**What is required:** Search the material for the string "into", then show every line where it turns up.

**Supplied material:**
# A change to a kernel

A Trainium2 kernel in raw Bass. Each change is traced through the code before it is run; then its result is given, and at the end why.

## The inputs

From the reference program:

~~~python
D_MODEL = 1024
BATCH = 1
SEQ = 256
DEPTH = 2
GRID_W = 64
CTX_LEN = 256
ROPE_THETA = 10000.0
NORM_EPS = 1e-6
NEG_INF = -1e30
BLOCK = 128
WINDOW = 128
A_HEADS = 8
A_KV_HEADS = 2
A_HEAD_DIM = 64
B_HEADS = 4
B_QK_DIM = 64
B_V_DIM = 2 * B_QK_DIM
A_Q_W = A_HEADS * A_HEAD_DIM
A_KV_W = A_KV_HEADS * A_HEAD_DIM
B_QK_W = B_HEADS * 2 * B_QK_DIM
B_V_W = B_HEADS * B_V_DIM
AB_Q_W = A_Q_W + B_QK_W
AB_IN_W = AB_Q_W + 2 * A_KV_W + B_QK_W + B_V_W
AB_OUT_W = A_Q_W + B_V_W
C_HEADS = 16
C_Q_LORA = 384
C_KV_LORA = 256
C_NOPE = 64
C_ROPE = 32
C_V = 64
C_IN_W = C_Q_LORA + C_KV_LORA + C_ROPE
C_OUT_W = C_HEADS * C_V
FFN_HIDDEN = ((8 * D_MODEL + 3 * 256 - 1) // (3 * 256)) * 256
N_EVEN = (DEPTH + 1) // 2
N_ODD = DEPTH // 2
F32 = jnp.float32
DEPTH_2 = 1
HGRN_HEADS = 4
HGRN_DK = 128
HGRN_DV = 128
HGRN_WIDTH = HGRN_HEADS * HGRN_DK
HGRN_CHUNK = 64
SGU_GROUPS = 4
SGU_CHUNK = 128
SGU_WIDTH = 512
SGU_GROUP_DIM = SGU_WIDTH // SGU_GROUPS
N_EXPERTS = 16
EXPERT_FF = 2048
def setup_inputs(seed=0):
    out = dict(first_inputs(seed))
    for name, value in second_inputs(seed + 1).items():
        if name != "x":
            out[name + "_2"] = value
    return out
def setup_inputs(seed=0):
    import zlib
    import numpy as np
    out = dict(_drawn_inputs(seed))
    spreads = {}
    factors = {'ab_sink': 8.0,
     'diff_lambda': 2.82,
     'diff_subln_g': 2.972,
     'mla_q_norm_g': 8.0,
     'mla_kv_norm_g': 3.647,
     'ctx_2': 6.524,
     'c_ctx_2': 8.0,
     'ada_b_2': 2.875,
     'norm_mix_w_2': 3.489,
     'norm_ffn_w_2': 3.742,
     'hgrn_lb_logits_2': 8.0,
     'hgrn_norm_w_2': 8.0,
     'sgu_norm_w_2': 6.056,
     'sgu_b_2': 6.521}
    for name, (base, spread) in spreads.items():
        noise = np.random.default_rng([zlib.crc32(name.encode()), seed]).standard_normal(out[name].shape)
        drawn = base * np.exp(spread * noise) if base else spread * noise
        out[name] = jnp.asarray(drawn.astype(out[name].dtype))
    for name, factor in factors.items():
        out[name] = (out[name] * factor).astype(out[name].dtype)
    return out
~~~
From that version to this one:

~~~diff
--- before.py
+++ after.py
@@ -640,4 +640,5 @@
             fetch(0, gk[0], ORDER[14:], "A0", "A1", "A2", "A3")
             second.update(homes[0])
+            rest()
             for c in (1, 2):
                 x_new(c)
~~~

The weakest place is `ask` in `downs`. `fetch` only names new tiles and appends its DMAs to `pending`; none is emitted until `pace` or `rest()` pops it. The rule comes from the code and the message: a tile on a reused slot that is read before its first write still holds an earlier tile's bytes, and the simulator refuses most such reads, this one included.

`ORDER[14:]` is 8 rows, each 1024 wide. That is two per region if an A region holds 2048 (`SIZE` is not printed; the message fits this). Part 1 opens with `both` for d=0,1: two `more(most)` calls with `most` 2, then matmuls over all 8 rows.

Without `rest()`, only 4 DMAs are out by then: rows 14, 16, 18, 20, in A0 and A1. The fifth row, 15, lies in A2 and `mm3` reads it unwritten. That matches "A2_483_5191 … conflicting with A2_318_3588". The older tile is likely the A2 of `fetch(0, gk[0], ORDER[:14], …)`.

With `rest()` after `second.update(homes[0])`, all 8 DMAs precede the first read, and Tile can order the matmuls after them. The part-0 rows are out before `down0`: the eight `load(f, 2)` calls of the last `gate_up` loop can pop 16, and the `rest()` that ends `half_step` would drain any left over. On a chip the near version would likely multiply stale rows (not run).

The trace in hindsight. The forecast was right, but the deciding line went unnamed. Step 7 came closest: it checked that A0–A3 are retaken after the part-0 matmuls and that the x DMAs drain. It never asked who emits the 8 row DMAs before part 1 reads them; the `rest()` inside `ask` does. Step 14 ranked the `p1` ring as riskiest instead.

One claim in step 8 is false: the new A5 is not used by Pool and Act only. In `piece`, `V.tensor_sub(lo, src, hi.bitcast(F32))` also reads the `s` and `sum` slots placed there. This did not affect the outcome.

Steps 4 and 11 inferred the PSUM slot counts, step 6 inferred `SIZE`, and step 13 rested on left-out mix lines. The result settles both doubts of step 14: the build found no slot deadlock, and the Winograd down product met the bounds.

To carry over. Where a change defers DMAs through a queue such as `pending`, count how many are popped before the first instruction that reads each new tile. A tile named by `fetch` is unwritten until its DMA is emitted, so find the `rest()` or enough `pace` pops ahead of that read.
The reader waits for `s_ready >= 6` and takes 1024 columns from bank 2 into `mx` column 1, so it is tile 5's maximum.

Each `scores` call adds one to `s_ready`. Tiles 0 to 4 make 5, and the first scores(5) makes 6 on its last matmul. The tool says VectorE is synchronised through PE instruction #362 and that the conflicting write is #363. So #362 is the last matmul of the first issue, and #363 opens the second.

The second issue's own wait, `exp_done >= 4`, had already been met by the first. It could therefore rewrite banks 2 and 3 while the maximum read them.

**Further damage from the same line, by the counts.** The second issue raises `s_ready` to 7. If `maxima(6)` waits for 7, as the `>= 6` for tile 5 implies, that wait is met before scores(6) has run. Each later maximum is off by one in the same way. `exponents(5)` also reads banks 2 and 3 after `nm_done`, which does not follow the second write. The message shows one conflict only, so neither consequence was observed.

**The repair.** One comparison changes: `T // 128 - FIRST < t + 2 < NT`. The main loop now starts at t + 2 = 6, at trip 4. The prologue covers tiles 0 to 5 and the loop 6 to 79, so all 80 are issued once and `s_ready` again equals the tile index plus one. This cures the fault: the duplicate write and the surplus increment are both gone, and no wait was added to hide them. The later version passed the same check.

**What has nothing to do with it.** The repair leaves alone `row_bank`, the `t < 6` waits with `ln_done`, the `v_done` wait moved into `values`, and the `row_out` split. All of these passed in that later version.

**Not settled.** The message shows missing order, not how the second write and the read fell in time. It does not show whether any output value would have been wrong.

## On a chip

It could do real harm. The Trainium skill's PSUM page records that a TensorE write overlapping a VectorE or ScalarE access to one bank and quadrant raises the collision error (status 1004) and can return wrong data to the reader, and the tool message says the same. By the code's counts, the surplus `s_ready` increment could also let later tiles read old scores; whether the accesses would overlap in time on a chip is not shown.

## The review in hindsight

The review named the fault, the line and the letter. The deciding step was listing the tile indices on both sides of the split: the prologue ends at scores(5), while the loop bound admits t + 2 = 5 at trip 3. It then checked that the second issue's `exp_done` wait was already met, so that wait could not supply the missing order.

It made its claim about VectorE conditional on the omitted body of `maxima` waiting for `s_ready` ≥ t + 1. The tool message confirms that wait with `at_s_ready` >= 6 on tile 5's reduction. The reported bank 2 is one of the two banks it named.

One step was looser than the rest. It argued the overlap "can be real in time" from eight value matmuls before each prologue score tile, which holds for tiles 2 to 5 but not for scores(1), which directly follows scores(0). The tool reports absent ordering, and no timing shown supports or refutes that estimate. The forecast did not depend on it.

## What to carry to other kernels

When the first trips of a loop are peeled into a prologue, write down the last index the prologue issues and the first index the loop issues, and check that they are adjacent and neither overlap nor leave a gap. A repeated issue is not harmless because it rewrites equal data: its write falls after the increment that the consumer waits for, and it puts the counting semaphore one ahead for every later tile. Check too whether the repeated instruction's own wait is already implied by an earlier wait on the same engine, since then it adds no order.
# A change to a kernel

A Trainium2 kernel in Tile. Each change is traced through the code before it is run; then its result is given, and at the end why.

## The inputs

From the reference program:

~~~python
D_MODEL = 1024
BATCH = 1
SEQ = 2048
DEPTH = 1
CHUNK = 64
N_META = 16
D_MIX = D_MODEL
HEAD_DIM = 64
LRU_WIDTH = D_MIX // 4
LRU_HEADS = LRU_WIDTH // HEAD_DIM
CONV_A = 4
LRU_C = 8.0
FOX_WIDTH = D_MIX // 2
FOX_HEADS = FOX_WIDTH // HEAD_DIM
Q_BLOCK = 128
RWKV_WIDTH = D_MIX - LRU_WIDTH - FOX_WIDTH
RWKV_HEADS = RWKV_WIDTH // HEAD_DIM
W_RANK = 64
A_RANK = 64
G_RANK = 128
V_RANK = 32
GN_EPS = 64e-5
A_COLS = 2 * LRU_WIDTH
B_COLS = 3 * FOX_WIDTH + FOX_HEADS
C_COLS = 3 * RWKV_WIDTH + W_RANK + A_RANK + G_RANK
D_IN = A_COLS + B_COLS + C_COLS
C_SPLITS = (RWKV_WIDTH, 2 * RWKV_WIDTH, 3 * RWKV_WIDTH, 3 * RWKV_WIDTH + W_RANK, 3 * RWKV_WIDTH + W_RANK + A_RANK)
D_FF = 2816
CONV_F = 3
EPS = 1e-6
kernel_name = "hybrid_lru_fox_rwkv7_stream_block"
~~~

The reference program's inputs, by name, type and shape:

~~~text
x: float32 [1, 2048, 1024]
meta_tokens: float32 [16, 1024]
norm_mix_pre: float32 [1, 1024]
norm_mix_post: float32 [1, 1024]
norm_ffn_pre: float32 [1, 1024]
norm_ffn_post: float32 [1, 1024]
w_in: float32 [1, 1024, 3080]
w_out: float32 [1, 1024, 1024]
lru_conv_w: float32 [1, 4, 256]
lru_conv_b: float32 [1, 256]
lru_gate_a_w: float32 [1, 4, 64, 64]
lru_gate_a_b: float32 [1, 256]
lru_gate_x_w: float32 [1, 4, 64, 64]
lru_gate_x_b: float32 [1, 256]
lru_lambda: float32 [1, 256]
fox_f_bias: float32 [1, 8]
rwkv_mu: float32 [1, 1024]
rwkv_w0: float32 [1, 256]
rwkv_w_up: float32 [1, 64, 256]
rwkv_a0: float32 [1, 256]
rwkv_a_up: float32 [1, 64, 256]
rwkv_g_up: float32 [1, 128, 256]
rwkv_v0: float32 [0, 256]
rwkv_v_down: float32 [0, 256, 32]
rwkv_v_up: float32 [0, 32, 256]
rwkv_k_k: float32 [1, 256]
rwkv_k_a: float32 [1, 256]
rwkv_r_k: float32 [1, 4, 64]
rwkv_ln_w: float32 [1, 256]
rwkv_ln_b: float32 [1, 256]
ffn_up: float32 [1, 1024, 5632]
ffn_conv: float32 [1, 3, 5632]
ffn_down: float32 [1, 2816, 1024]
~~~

**Worked solution:**
The reader waits for `s_ready >= 6` and takes 1024 columns from bank 2 into `mx` column 1, so it is tile 5's maximum.
**What has nothing to do with it.** The repair leaves alone `row_bank`, the `t < 6` waits with `ln_done`, the `v_done` wait moved into `values`, and the `row_out` split. All of these passed in that later version.
When the first trips of a loop are peeled into a prologue, write down the last index the prologue issues and the first index the loop issues, and check that they are adjacent and neither overlap nor leave a gap. A repeated issue is not harmless because it rewrites equal data: its write falls after the increment that the consumer waits for, and it puts the counting semaphore one ahead for every later tile. Check too whether the repeated instruction's own wait is already implied by an earlier wait on the same engine, since then it adds no order.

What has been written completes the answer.